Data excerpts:
>>

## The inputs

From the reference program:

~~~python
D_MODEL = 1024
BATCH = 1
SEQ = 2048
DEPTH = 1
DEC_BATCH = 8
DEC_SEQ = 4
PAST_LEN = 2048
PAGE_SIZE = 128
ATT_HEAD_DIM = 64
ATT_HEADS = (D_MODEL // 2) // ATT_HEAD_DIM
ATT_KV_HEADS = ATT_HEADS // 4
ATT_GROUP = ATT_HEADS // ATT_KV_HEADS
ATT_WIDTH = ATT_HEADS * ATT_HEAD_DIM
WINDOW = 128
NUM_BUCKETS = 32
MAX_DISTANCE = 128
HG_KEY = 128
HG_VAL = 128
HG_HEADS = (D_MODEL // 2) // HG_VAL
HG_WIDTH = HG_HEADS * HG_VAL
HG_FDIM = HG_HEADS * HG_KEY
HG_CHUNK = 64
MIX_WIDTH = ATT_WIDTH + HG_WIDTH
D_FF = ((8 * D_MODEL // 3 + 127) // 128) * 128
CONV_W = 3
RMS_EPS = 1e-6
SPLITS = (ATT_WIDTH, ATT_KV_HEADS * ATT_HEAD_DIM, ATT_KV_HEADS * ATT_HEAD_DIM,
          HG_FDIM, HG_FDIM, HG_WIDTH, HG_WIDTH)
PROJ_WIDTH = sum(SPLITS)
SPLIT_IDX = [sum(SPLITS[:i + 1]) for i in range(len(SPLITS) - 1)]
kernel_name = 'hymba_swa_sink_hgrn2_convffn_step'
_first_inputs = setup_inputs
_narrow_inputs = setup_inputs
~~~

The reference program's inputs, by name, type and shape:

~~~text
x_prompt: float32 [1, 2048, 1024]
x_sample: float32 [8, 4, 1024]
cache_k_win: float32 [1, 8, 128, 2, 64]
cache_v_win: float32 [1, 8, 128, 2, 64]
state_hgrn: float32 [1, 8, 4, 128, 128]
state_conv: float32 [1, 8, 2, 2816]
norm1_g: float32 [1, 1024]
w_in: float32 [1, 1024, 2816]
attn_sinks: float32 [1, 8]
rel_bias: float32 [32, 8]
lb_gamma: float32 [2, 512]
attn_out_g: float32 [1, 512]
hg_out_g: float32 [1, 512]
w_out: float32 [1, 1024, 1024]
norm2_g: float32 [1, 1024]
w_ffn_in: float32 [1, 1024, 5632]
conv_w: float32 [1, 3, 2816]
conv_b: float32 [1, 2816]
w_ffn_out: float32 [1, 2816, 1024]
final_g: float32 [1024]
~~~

<<
>>

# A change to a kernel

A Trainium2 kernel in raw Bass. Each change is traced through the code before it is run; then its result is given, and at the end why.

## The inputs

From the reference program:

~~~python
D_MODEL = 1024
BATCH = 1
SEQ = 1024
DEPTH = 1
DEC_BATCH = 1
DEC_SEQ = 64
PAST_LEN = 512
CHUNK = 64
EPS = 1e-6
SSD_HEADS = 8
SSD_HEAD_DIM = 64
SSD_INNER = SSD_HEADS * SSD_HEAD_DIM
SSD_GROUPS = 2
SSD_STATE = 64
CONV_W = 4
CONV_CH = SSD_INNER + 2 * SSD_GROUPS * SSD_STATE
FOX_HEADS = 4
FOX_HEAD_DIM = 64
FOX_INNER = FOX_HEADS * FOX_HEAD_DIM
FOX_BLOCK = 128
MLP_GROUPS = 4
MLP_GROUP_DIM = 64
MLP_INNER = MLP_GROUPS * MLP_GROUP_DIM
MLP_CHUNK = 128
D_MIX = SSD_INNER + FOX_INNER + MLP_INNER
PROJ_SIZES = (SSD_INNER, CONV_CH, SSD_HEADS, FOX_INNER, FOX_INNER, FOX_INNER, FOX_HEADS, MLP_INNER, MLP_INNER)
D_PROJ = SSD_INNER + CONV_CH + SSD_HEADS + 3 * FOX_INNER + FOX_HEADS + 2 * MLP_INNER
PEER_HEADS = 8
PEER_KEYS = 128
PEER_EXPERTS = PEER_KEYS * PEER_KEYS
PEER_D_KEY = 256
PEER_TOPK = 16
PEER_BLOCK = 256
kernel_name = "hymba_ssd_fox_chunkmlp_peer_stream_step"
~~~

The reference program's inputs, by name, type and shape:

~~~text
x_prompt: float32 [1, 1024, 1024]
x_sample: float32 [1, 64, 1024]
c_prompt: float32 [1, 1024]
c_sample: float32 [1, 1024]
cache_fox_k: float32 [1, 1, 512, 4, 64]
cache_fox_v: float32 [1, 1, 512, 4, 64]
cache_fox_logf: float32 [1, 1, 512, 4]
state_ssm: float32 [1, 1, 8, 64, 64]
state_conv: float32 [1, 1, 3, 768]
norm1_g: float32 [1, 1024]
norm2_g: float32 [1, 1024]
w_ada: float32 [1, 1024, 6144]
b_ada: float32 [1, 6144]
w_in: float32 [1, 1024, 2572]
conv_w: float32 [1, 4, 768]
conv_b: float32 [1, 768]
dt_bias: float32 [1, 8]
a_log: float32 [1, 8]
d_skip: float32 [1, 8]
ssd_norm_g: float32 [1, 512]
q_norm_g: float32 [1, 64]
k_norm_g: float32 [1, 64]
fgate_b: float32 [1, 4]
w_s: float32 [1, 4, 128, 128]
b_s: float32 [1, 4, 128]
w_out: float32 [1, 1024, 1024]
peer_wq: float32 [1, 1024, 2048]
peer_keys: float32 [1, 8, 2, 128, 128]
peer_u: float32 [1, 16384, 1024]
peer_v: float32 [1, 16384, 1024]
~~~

<<

WHAT NEEDS TO BE DONE:
Copy out the range of lines above starting at the line with "PEER_HEADS = 8" and ending at the line with "x_sample: float32 [1, 64, 1024]", exactly and including both.

EXPECTED OUTPUT:
PEER_HEADS = 8
PEER_KEYS = 128
PEER_EXPERTS = PEER_KEYS * PEER_KEYS
PEER_D_KEY = 256
PEER_TOPK = 16
PEER_BLOCK = 256
kernel_name = "hymba_ssd_fox_chunkmlp_peer_stream_step"
~~~

The reference program's inputs, by name, type and shape:

~~~text
x_prompt: float32 [1, 1024, 1024]
x_sample: float32 [1, 64, 1024]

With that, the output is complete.